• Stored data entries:
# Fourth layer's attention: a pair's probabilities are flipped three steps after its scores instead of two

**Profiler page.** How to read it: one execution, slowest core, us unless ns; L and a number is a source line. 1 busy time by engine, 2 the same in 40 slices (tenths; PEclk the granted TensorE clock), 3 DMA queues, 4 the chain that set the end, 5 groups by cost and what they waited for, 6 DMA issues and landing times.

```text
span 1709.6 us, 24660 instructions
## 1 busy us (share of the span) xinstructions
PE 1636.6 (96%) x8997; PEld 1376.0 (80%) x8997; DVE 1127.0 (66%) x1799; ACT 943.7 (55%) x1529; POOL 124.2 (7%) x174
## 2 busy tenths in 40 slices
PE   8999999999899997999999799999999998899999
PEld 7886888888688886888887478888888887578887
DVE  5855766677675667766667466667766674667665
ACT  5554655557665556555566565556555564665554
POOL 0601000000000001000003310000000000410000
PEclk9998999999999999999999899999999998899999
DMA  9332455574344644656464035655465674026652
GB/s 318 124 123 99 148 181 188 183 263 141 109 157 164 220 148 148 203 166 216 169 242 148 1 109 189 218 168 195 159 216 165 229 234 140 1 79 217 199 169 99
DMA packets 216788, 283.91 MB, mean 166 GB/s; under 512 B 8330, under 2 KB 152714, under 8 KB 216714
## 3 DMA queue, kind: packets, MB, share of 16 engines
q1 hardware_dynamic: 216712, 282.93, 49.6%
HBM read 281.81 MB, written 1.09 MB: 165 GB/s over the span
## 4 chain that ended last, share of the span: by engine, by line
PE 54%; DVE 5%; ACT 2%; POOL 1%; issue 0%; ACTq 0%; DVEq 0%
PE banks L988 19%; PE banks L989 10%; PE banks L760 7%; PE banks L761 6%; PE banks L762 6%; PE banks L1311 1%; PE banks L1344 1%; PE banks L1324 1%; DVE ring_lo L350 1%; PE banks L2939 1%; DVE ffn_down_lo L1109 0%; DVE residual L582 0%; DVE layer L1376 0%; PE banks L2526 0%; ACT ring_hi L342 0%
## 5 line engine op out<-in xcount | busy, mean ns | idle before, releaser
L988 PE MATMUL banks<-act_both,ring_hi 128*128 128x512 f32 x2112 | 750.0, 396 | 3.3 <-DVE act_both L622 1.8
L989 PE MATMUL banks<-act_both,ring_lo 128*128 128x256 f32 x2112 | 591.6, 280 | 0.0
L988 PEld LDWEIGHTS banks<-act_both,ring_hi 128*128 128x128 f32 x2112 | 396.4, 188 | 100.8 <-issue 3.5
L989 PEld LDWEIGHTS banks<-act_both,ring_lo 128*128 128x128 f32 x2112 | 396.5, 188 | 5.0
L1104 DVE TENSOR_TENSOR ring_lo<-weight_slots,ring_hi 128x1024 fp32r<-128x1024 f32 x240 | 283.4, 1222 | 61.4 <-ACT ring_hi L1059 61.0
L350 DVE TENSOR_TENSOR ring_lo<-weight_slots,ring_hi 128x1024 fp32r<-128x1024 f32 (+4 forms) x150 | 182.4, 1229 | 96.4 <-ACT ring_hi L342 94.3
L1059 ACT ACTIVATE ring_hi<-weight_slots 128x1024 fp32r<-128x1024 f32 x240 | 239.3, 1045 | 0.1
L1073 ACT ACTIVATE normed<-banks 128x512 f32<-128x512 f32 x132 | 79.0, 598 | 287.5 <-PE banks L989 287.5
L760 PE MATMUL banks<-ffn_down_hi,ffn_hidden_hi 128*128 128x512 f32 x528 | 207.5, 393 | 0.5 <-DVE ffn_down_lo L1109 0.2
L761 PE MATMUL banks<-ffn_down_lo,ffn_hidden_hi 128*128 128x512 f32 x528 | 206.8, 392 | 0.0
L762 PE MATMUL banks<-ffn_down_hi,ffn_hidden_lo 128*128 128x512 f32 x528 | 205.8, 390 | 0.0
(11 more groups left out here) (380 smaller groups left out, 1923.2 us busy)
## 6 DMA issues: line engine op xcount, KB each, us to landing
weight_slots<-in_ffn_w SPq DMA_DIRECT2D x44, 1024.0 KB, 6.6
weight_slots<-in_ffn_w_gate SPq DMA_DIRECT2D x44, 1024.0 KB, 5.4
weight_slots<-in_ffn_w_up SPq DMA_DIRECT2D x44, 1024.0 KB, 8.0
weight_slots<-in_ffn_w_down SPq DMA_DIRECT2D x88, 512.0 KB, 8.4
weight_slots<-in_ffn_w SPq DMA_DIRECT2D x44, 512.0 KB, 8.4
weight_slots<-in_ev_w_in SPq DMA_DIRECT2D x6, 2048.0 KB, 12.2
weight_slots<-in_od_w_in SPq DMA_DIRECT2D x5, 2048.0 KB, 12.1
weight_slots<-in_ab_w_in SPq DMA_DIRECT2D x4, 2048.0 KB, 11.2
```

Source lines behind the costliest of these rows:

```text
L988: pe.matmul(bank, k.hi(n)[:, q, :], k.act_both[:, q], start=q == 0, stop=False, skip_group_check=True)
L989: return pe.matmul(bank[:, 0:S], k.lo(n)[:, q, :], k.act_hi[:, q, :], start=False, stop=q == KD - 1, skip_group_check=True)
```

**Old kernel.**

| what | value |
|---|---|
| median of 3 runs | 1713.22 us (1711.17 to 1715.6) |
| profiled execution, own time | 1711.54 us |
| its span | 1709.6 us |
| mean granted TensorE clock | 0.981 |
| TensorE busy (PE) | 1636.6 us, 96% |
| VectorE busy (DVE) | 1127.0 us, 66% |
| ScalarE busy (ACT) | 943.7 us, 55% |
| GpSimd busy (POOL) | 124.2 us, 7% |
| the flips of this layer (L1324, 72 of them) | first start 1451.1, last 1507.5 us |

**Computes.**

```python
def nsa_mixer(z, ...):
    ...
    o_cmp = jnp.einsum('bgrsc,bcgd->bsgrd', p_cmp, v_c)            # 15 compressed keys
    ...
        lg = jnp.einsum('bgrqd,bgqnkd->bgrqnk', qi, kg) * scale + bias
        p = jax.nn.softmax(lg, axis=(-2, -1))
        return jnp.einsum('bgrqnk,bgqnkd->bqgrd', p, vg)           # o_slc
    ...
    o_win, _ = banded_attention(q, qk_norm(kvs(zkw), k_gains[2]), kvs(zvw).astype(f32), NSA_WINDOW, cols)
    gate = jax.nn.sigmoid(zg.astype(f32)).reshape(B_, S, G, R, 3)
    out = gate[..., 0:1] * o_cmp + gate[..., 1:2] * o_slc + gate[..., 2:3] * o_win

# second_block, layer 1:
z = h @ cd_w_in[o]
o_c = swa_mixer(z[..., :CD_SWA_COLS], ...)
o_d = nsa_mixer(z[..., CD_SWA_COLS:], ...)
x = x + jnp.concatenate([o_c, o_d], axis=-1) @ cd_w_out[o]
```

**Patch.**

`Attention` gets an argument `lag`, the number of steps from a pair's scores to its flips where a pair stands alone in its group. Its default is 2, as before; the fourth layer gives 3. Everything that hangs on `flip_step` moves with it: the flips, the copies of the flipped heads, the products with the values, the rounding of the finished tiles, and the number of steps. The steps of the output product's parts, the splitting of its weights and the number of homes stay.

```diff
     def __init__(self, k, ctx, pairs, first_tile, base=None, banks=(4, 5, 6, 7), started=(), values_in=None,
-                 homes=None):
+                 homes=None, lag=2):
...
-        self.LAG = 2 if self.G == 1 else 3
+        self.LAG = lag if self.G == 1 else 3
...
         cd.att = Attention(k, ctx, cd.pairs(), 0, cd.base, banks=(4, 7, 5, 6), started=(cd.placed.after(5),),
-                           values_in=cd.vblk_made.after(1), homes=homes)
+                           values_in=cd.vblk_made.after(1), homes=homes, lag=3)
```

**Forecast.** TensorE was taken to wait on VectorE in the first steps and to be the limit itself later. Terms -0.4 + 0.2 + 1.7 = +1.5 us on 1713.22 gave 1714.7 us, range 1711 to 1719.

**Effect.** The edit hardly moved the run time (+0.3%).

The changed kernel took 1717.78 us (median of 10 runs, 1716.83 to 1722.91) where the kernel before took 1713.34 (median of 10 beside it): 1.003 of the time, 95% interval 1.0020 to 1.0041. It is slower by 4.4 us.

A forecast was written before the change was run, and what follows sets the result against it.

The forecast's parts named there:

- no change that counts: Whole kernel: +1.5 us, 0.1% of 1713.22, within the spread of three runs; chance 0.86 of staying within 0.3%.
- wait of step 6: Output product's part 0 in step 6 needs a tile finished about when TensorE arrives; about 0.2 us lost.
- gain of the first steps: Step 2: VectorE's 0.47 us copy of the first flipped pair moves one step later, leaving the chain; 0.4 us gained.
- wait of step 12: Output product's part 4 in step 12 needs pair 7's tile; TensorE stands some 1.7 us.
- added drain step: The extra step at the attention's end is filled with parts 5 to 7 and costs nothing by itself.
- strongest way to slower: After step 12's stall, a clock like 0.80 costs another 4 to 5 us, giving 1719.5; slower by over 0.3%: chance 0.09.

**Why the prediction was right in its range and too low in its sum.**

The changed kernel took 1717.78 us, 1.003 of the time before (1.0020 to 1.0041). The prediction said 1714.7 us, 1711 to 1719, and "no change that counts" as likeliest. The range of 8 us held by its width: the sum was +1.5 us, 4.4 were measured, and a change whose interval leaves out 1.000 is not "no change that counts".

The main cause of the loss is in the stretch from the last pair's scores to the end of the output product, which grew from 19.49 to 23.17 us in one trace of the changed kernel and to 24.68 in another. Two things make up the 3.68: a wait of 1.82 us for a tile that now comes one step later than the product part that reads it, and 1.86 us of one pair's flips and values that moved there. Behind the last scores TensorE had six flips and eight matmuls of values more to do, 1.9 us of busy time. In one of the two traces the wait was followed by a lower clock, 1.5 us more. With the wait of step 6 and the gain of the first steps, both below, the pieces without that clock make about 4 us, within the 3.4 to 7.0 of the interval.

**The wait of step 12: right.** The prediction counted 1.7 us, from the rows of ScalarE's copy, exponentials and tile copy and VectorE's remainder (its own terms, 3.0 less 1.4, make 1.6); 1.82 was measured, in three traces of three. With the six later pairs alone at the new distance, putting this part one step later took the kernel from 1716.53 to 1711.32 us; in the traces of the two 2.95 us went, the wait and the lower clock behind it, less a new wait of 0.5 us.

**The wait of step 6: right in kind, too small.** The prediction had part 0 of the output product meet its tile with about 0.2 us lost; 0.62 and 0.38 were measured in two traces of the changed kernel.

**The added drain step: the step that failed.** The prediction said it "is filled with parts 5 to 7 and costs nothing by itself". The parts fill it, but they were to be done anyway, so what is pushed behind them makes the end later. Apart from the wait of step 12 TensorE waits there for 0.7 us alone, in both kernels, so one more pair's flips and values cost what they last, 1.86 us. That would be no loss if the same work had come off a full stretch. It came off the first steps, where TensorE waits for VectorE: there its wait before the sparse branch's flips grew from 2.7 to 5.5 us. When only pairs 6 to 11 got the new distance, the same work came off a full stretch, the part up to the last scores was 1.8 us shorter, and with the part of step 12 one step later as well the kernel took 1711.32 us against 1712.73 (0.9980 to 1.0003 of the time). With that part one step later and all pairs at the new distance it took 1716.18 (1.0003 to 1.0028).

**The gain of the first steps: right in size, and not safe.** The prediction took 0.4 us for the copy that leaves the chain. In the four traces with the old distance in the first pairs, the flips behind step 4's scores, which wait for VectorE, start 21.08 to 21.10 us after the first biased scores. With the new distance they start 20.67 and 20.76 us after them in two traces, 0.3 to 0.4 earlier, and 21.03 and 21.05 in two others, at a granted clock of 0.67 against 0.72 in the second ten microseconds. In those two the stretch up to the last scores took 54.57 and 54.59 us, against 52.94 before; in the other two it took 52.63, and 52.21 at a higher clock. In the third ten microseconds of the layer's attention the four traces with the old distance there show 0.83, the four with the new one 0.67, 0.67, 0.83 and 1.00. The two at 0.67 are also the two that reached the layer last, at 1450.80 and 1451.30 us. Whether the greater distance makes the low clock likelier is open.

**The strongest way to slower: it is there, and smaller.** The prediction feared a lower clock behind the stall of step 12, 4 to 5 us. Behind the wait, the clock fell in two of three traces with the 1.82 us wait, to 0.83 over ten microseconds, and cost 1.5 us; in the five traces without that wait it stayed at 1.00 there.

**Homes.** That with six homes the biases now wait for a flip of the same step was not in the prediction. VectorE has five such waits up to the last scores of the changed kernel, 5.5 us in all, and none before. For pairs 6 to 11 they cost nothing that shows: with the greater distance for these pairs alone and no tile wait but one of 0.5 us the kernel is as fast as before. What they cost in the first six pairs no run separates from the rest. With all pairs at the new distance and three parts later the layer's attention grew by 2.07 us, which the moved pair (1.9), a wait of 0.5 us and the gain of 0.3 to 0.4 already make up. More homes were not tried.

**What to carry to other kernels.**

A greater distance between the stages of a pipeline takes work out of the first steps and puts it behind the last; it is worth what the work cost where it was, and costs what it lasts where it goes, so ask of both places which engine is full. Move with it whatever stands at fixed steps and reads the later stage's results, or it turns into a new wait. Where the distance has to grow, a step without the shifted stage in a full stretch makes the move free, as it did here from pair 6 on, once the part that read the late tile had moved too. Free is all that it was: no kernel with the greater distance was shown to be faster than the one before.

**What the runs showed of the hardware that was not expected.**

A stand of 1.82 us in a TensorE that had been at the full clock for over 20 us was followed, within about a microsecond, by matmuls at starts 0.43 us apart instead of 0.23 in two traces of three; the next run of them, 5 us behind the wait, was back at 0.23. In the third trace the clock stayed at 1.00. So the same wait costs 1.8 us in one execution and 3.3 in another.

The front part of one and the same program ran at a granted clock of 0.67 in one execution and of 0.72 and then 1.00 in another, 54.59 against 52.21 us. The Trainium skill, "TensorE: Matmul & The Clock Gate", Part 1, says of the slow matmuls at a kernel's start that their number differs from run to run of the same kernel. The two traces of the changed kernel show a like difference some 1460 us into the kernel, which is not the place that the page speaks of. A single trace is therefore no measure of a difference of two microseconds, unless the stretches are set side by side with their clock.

• WHAT THE EXERCISE ASKS: Your answer should be the lines of the records that include the word "xcount".

• WRITTEN RESPONSE:
## 5 line engine op out<-in xcount | busy, mean ns | idle before, releaser
## 6 DMA issues: line engine op xcount, KB each, us to landing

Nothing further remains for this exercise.